## [Exercise prompt]
Stop at the line containing "HEAD_DIM = 64": every line of the listing from the first up to that one must be set down exactly.

━━━━━━━━━━

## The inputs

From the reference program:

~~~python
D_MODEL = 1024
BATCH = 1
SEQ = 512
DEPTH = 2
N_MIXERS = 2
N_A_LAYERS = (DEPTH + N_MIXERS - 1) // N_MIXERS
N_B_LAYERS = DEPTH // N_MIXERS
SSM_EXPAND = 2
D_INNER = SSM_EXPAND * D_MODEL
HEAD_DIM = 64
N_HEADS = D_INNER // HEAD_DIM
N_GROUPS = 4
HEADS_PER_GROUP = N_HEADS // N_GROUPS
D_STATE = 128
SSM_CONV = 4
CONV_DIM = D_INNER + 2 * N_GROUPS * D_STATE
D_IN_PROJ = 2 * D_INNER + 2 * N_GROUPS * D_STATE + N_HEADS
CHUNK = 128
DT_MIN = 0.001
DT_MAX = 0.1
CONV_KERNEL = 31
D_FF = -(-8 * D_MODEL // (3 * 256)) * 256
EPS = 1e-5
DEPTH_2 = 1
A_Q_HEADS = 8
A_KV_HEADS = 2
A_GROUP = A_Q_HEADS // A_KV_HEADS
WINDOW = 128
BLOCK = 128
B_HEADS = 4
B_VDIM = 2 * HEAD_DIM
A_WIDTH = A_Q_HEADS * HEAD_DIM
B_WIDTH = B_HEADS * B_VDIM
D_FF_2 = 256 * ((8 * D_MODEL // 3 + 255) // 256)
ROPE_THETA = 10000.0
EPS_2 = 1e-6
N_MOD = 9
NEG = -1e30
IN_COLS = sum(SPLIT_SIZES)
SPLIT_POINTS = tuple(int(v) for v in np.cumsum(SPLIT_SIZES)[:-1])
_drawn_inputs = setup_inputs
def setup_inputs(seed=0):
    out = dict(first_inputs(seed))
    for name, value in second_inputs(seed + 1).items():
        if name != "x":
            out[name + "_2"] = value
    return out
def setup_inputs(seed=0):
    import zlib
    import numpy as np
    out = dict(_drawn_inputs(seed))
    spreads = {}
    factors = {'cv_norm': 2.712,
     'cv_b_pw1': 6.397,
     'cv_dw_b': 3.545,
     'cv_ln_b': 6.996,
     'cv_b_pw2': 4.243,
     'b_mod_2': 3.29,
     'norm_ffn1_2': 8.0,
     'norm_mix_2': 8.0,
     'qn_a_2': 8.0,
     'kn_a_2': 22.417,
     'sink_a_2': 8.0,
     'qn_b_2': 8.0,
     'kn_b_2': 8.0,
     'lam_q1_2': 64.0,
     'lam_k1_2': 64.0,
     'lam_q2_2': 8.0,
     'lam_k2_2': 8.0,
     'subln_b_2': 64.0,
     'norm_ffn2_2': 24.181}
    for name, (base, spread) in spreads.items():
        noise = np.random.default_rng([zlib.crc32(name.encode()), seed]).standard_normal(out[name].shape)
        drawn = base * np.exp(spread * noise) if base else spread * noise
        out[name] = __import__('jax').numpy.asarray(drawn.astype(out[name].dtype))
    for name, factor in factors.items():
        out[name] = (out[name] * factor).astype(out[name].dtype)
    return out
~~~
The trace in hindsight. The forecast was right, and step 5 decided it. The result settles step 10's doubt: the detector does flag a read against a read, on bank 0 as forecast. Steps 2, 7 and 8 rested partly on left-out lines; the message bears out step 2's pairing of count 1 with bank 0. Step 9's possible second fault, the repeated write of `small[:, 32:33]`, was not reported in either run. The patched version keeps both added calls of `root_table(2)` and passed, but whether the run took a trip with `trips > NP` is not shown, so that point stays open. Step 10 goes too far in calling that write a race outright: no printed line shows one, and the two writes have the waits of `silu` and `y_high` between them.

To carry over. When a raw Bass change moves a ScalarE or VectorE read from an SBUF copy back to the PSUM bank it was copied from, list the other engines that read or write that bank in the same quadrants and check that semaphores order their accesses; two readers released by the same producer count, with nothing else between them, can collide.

━━━━━━━━━━

## [Task response]
## The inputs

From the reference program:

~~~python
D_MODEL = 1024
BATCH = 1
SEQ = 512
DEPTH = 2
N_MIXERS = 2
N_A_LAYERS = (DEPTH + N_MIXERS - 1) // N_MIXERS
N_B_LAYERS = DEPTH // N_MIXERS
SSM_EXPAND = 2
D_INNER = SSM_EXPAND * D_MODEL
HEAD_DIM = 64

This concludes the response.